→ **What the exercise asks**: Transcribe the lines from the start of the data below through the line with "D_MIX = NA_WIDTH + MLA_WIDTH + CONV_WIDTH", word for word and nothing more.

→ **Entries provided**:
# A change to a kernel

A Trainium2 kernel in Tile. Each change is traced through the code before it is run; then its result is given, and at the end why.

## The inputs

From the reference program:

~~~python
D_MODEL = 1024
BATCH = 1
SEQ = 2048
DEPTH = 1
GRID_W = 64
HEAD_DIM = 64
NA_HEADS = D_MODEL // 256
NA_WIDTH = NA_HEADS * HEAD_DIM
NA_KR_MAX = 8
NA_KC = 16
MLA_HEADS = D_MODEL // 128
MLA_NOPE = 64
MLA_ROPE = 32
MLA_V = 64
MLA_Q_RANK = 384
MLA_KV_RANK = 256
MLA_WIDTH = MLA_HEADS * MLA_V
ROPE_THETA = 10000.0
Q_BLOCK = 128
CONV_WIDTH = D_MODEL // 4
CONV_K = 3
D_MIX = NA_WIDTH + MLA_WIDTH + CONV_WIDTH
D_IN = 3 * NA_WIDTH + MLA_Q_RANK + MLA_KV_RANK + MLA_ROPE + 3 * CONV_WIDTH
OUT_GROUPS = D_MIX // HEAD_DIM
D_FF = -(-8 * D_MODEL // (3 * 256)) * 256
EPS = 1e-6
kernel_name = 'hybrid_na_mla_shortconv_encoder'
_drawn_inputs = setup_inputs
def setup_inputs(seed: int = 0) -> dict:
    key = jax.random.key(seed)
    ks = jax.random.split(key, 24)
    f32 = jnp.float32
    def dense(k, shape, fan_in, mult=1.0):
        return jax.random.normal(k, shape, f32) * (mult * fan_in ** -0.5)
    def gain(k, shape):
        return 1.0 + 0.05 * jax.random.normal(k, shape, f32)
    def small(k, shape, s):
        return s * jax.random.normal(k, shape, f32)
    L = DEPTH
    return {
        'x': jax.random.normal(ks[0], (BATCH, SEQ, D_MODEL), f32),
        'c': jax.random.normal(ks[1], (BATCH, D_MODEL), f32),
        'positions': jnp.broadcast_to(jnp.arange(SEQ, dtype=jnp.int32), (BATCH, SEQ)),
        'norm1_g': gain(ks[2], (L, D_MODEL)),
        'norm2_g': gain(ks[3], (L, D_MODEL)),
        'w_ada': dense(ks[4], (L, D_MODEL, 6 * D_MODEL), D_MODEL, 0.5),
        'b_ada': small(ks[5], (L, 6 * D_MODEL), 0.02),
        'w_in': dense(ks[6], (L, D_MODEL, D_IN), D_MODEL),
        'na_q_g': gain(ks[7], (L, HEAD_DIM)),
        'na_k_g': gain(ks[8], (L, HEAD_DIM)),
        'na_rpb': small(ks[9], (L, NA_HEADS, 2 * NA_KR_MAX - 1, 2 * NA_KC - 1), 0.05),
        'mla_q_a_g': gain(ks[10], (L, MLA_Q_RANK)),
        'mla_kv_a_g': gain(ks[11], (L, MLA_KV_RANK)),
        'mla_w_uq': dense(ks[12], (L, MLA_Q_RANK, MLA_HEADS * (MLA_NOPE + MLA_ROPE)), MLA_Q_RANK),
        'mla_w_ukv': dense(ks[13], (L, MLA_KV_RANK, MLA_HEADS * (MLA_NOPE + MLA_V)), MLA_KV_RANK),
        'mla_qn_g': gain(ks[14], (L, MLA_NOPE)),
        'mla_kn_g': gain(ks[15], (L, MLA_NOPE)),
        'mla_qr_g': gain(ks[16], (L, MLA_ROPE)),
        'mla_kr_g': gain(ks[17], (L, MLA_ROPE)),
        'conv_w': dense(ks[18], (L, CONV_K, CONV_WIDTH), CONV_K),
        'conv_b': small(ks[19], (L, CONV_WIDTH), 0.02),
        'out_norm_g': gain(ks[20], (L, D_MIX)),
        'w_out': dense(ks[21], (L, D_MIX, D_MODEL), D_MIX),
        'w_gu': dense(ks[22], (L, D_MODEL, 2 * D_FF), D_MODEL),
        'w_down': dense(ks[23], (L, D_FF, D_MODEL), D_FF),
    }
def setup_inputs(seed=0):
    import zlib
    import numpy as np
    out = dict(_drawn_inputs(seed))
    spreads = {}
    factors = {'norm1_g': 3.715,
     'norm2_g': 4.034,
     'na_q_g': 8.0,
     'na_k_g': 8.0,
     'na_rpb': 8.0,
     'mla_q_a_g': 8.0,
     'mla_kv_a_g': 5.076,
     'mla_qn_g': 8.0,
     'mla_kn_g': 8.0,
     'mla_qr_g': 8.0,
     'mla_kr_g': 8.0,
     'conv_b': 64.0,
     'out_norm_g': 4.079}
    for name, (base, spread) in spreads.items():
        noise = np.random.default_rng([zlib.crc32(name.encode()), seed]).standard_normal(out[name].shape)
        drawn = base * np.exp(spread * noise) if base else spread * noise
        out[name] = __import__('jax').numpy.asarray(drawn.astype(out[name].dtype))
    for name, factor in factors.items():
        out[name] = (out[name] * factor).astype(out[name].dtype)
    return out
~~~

→ **Answer**:
# A change to a kernel

A Trainium2 kernel in Tile. Each change is traced through the code before it is run; then its result is given, and at the end why.

## The inputs

From the reference program:

~~~python
D_MODEL = 1024
BATCH = 1
SEQ = 2048
DEPTH = 1
GRID_W = 64
HEAD_DIM = 64
NA_HEADS = D_MODEL // 256
NA_WIDTH = NA_HEADS * HEAD_DIM
NA_KR_MAX = 8
NA_KC = 16
MLA_HEADS = D_MODEL // 128
MLA_NOPE = 64
MLA_ROPE = 32
MLA_V = 64
MLA_Q_RANK = 384
MLA_KV_RANK = 256
MLA_WIDTH = MLA_HEADS * MLA_V
ROPE_THETA = 10000.0
Q_BLOCK = 128
CONV_WIDTH = D_MODEL // 4
CONV_K = 3
D_MIX = NA_WIDTH + MLA_WIDTH + CONV_WIDTH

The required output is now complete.